**TASK BRIEF**
Only the lines with the string "range" are needed; return each of them from the entries below.

**MATERIAL TO PROCESS**
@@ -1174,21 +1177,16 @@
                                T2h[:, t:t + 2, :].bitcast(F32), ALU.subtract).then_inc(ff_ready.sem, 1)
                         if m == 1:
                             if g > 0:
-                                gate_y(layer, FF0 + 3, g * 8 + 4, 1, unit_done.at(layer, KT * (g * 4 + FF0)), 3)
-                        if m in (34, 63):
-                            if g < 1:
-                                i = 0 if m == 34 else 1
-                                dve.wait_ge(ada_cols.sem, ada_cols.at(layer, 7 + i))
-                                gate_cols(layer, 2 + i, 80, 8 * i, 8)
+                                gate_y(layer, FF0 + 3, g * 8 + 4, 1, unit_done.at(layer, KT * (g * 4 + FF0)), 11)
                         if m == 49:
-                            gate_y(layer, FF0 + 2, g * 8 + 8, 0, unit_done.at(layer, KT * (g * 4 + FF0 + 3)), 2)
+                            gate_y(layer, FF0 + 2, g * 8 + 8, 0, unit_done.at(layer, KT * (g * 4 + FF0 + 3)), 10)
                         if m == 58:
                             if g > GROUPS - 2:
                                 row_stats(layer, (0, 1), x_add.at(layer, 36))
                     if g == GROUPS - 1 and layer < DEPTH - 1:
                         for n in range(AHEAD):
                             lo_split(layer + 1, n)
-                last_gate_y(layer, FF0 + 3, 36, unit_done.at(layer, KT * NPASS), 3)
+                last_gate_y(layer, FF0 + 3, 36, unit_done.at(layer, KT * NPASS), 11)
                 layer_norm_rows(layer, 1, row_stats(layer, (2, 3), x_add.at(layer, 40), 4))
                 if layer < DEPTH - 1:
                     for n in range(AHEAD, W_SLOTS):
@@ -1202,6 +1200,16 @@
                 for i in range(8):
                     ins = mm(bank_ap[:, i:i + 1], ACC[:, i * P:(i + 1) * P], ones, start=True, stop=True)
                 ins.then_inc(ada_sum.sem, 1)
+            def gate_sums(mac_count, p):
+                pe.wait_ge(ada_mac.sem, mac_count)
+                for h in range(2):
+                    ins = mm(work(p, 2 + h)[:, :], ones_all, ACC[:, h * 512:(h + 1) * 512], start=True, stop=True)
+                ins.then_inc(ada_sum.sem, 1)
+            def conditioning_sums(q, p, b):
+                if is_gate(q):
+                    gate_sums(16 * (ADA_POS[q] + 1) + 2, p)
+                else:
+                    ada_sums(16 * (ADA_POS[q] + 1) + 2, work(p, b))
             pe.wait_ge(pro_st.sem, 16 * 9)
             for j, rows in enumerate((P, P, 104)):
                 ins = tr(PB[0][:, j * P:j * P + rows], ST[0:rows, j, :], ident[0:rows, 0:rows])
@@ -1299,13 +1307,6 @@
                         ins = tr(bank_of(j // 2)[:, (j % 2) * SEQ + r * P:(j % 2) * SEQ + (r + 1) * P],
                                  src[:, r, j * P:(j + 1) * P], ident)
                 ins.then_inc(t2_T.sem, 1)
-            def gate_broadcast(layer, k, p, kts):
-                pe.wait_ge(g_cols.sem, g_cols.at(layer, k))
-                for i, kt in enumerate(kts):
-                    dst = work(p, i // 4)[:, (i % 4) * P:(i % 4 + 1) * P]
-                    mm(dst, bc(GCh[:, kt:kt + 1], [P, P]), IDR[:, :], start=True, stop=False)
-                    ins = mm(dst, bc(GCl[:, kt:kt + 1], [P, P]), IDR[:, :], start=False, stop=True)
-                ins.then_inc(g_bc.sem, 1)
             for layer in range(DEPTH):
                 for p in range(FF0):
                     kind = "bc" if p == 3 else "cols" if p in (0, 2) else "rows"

**RESPONSE FOR THIS EXERCISE**
                         for n in range(AHEAD):
                     for n in range(AHEAD, W_SLOTS):
                 for i in range(8):
+                for h in range(2):
             for layer in range(DEPTH):
                 for p in range(FF0):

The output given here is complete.